┏━━

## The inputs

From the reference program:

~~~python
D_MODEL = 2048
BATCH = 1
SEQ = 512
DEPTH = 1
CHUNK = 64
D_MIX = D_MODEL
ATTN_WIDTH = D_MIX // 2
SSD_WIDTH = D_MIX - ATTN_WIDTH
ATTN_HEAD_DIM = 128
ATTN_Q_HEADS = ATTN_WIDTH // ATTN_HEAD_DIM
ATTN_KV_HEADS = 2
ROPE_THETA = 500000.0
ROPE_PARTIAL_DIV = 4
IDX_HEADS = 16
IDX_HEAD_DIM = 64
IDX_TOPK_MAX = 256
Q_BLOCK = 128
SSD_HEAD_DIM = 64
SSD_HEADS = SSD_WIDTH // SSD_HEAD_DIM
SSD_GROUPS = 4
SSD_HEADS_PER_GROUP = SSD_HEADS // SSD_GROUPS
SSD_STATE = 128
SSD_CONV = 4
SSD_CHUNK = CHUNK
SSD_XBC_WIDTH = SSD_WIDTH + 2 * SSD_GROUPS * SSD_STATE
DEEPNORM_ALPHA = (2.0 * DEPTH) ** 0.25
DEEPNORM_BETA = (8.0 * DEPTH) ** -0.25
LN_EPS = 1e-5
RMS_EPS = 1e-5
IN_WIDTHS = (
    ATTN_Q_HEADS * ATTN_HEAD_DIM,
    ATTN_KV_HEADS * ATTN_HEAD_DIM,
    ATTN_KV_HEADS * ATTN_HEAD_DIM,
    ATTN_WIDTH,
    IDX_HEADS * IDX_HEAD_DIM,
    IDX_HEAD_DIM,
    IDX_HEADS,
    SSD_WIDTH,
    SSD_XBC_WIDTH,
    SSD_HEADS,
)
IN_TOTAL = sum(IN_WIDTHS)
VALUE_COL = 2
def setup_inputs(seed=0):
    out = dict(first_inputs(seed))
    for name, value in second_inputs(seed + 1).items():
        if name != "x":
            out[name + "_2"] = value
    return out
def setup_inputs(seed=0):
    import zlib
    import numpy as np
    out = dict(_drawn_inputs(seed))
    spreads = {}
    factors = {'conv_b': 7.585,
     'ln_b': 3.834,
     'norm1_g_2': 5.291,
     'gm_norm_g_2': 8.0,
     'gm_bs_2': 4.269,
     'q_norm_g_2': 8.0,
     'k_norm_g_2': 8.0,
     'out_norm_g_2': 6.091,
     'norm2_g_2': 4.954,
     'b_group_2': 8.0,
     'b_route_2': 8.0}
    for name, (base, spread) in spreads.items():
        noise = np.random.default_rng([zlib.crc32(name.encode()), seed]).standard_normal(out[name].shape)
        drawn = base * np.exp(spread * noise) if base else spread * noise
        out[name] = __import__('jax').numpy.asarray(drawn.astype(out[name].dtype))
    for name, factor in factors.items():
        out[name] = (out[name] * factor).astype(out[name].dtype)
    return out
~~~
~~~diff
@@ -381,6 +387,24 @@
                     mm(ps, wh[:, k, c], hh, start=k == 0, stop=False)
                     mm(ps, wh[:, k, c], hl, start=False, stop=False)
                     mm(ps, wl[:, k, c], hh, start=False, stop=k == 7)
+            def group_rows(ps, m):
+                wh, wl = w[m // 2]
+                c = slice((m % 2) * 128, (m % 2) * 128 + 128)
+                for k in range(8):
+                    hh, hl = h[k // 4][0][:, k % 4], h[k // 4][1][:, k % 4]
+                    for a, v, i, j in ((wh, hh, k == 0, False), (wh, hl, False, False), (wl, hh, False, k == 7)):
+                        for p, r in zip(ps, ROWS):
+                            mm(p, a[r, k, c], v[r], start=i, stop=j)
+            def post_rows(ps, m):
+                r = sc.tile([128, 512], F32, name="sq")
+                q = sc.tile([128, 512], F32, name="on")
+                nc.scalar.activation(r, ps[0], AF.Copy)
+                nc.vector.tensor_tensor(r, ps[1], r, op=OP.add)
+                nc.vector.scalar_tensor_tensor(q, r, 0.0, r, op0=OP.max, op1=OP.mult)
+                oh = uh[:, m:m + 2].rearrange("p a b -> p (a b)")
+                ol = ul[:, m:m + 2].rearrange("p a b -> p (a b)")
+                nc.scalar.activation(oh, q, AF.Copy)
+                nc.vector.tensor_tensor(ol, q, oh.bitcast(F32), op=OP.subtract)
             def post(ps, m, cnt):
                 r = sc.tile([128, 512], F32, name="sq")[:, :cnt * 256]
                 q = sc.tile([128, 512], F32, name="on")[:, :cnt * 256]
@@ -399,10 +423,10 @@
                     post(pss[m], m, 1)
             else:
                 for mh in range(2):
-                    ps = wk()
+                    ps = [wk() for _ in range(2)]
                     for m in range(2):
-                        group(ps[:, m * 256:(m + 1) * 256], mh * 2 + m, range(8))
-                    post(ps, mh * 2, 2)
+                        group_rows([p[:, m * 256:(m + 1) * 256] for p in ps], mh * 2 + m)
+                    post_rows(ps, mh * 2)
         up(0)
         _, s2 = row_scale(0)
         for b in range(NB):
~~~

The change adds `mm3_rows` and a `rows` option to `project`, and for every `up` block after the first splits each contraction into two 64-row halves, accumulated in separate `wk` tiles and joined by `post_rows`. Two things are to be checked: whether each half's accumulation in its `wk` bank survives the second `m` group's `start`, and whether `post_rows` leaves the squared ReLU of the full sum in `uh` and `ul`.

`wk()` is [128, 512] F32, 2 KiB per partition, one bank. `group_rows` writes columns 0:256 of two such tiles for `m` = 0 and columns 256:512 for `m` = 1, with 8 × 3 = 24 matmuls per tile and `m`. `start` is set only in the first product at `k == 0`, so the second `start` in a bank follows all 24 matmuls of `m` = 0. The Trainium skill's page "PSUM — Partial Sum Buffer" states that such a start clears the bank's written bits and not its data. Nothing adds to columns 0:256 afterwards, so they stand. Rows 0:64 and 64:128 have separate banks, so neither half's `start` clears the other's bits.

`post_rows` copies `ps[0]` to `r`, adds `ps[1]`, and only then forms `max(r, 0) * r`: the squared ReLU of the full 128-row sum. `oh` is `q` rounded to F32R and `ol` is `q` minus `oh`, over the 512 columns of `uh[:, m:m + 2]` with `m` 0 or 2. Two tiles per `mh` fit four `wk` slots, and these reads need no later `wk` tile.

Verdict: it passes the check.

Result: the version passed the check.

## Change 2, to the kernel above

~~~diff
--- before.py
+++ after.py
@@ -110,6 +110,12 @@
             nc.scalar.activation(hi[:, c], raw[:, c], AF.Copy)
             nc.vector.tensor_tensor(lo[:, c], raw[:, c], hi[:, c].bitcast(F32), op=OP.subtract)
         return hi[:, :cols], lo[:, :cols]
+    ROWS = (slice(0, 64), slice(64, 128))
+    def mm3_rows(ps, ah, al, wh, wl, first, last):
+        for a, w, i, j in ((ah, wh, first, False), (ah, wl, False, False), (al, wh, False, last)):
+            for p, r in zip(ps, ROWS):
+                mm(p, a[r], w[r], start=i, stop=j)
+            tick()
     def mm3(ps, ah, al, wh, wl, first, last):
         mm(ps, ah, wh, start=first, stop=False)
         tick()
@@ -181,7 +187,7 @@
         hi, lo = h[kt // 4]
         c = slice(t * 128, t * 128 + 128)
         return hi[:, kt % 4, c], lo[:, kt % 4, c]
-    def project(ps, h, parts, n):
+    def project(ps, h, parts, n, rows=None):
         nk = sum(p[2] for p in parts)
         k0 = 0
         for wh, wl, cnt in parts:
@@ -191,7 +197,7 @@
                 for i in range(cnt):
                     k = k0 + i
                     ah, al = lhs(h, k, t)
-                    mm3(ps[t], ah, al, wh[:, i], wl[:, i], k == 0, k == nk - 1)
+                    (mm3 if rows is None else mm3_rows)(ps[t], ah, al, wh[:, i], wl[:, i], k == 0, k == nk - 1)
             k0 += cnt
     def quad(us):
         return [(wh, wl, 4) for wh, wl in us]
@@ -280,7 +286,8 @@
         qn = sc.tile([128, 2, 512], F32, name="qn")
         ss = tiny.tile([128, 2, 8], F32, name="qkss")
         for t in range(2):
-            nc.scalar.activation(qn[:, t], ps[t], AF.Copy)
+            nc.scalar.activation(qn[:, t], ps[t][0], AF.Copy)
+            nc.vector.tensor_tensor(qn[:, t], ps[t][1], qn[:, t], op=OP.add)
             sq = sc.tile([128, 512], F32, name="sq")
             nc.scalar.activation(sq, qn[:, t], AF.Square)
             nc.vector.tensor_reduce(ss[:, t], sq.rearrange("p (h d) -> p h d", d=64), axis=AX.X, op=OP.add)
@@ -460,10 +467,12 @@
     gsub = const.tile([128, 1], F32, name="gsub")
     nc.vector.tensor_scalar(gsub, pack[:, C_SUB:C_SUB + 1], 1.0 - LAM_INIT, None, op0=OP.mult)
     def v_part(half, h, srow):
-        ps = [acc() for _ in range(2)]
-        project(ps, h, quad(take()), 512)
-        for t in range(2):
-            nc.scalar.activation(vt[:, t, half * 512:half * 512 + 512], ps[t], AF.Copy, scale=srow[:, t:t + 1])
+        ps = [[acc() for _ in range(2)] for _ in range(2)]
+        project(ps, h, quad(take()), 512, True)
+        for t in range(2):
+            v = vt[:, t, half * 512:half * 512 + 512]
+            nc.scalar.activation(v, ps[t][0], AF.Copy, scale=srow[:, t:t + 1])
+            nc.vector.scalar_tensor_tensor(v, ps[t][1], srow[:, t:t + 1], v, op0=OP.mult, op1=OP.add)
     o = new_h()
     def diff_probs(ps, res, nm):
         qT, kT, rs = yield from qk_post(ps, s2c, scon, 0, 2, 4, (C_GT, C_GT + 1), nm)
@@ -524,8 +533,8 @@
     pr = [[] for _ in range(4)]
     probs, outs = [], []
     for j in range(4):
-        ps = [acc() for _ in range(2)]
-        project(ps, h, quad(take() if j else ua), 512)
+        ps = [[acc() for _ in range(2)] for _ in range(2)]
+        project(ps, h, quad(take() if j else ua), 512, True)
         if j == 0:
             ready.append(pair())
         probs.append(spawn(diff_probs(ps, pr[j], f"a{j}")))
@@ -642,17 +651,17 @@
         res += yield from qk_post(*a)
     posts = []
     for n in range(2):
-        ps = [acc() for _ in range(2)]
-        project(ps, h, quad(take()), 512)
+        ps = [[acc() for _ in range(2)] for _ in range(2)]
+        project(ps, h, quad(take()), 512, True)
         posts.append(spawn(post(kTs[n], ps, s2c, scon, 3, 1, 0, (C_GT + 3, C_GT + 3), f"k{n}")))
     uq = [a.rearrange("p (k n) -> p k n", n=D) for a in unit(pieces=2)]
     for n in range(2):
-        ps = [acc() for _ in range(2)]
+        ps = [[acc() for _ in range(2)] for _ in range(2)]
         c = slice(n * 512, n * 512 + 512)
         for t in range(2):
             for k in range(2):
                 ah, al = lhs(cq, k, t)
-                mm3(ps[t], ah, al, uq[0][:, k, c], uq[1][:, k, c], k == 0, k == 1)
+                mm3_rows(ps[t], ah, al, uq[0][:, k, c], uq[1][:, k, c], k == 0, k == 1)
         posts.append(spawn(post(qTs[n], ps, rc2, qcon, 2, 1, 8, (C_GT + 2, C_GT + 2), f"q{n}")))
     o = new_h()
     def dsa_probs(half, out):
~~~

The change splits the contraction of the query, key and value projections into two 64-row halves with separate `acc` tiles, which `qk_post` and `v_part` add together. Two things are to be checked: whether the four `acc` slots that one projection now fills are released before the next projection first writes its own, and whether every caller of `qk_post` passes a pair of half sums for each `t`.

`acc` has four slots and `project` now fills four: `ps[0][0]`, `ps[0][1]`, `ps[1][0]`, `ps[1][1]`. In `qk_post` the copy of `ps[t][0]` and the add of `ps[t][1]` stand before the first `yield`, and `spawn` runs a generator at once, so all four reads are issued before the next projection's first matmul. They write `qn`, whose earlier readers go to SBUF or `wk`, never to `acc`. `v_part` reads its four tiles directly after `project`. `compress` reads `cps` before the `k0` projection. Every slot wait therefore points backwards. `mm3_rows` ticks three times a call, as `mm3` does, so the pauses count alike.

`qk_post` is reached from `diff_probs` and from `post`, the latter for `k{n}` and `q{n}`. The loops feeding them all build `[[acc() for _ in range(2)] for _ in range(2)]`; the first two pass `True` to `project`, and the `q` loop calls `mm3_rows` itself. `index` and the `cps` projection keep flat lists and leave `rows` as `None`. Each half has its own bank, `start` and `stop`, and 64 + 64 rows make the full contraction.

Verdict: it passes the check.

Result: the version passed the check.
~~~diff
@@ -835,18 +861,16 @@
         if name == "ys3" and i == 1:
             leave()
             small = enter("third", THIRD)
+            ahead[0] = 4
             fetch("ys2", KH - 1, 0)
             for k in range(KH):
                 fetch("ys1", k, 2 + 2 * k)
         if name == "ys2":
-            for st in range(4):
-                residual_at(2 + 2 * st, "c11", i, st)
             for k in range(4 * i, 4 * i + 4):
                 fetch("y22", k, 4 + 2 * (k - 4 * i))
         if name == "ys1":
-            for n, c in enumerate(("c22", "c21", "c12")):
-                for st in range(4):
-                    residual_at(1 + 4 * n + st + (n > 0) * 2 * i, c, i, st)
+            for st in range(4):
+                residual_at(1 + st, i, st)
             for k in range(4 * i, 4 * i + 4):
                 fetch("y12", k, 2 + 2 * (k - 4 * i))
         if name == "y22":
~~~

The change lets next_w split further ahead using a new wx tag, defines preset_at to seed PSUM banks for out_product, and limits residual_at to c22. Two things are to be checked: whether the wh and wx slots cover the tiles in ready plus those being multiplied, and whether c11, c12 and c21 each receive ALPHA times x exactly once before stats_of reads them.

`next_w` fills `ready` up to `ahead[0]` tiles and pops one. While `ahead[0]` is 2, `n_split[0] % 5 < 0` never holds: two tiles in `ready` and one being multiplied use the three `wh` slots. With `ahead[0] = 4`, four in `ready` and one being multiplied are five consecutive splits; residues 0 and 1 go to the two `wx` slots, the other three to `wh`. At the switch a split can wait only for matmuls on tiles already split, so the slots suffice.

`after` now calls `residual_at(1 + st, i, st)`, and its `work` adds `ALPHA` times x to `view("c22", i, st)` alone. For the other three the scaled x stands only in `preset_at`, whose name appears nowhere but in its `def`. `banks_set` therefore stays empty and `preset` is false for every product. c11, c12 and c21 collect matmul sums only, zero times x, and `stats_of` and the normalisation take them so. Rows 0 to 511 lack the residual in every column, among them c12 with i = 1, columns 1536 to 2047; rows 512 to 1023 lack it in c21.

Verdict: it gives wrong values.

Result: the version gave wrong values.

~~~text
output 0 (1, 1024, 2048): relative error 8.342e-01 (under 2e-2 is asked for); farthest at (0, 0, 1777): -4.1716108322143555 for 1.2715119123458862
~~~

┗━━

- [Task to carry out]
Set down the line holding "Verdict: it gives wrong values." and all later lines through the last one in the material above, exactly, and no other lines.

- [Answer section]
Verdict: it gives wrong values.

Result: the version gave wrong values.

~~~text
output 0 (1, 1024, 2048): relative error 8.342e-01 (under 2e-2 is asked for); farthest at (0, 0, 1777): -4.1716108322143555 for 1.2715119123458862
~~~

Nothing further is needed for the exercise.